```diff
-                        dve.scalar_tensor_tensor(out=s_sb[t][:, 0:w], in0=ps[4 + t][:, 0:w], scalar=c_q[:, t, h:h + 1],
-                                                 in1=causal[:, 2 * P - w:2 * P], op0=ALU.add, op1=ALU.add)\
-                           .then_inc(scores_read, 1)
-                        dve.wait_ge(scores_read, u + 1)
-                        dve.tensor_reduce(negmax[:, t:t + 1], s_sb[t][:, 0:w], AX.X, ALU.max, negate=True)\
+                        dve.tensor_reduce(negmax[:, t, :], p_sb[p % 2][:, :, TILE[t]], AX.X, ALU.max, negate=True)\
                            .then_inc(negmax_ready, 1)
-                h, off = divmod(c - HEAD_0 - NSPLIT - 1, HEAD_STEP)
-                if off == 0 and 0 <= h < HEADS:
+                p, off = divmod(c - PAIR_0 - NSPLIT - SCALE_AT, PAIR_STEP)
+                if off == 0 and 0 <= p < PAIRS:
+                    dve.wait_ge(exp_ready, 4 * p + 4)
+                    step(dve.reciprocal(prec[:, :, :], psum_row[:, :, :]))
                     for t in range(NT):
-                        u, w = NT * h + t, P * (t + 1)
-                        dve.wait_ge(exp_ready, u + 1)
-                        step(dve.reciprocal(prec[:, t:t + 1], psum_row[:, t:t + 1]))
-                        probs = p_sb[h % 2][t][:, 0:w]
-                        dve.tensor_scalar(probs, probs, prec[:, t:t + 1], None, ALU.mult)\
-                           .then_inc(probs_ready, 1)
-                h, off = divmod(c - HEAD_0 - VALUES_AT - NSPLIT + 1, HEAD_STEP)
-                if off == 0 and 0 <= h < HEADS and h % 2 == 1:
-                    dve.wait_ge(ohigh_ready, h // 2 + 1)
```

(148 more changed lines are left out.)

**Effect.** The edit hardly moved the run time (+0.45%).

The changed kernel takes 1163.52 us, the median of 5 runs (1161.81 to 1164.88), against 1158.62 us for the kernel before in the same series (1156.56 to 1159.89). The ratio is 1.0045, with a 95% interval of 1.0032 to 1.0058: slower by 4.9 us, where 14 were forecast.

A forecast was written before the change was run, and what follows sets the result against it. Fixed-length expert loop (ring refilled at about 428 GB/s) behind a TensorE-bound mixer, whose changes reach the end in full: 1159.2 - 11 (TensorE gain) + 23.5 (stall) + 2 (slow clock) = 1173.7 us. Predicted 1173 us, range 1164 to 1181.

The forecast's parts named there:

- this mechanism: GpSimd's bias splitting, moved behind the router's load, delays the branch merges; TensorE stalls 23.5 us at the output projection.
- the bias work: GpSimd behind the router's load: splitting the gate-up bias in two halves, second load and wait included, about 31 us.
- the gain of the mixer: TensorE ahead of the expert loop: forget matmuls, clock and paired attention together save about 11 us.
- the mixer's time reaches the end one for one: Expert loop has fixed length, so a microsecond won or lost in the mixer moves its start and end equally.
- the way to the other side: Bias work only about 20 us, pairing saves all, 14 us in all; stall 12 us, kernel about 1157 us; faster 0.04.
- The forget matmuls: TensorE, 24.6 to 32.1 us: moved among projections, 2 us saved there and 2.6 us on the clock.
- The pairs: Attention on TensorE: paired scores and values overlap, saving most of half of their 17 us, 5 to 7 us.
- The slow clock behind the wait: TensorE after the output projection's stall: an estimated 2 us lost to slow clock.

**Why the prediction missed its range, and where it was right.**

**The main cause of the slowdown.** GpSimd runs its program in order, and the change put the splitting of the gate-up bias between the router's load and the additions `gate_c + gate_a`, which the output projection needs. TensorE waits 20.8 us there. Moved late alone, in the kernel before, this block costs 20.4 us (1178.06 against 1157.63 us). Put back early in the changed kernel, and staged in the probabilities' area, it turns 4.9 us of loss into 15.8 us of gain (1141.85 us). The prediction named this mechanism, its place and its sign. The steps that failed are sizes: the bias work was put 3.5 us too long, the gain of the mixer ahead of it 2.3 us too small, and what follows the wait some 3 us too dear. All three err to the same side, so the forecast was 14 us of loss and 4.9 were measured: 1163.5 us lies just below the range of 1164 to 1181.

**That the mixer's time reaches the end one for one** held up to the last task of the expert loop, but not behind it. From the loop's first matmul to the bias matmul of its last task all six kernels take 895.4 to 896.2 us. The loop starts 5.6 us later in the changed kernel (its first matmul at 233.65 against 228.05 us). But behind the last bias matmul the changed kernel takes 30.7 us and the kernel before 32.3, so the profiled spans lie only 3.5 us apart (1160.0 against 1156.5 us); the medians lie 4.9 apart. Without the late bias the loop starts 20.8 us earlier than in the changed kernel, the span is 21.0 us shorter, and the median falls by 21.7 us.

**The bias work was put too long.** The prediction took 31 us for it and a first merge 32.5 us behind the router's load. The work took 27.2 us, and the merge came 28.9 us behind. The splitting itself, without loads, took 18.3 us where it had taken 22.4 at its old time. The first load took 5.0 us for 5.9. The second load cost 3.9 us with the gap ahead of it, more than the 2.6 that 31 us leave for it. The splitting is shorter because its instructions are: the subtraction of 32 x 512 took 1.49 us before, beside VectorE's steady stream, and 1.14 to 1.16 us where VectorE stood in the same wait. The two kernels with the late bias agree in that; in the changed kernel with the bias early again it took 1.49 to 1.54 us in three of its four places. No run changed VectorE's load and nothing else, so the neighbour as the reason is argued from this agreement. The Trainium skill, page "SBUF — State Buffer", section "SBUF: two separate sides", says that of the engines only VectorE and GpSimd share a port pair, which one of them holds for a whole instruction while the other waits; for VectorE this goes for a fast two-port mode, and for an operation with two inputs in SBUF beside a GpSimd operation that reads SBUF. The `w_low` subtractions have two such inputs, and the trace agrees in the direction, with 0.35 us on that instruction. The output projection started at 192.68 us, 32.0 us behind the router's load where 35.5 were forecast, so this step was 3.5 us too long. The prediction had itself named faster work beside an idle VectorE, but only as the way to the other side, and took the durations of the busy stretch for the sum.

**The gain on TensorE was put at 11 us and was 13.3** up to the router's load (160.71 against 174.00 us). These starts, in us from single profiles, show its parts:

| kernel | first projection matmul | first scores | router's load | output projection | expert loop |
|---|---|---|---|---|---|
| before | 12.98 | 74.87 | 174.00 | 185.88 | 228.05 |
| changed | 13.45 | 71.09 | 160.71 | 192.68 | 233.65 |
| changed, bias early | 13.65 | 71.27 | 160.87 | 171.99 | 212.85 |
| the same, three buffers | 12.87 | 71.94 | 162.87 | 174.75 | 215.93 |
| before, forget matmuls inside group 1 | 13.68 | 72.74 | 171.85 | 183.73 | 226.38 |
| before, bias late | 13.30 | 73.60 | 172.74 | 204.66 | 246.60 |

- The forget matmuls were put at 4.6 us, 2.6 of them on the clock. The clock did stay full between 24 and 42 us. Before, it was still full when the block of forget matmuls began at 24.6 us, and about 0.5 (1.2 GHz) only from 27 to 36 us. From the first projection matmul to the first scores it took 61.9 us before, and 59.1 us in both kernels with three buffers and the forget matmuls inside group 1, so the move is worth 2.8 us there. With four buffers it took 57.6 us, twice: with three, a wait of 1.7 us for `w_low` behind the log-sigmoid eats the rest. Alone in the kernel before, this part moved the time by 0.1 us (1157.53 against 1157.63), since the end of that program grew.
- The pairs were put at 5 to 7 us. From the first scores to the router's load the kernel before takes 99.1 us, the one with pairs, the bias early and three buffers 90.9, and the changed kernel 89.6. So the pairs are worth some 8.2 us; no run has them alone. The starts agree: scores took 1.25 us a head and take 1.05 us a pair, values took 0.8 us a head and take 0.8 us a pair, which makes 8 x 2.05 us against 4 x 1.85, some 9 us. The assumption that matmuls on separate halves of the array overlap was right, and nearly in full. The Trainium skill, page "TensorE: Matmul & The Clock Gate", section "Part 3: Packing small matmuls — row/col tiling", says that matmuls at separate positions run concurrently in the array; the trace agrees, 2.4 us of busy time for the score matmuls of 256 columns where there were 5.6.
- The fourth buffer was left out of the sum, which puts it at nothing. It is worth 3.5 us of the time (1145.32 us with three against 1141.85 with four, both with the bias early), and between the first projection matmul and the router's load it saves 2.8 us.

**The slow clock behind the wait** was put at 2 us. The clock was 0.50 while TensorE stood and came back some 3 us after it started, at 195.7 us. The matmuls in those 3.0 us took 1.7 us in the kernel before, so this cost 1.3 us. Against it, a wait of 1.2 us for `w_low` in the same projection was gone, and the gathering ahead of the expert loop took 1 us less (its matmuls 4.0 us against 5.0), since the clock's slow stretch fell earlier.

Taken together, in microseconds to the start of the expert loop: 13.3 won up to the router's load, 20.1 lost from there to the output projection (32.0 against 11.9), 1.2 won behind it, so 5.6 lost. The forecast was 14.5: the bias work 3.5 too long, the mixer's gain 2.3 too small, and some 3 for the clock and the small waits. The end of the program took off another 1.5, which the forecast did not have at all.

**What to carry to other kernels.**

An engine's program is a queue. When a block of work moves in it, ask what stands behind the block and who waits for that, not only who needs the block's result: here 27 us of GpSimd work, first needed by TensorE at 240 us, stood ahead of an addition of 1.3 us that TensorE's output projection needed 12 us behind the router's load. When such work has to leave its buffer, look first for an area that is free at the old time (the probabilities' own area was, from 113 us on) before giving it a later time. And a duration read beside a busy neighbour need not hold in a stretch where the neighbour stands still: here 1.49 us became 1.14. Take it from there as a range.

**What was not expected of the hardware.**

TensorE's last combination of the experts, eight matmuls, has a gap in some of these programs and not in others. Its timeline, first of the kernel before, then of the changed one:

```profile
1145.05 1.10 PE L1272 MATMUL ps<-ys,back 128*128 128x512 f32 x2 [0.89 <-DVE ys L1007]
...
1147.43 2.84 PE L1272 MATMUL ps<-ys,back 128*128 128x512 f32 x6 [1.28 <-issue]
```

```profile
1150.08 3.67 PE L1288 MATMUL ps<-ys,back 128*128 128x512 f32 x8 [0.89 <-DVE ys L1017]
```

**WHAT YOU SHOULD DO:**
Find "- the gain of" in the entries above and copy that whole line exactly, then each line after it through the line that contains "it was right.**".

**RESULT OF THE TASK:**
- the gain of the mixer: TensorE ahead of the expert loop: forget matmuls, clock and paired attention together save about 11 us.
- the mixer's time reaches the end one for one: Expert loop has fixed length, so a microsecond won or lost in the mixer moves its start and end equally.
- the way to the other side: Bias work only about 20 us, pairing saves all, 14 us in all; stall 12 us, kernel about 1157 us; faster 0.04.
- The forget matmuls: TensorE, 24.6 to 32.1 us: moved among projections, 2 us saved there and 2.6 us on the clock.
- The pairs: Attention on TensorE: paired scores and values overlap, saving most of half of their 17 us, 5 to 7 us.
- The slow clock behind the wait: TensorE after the output projection's stall: an estimated 2 us lost to slow clock.

**Why the prediction missed its range, and where it was right.**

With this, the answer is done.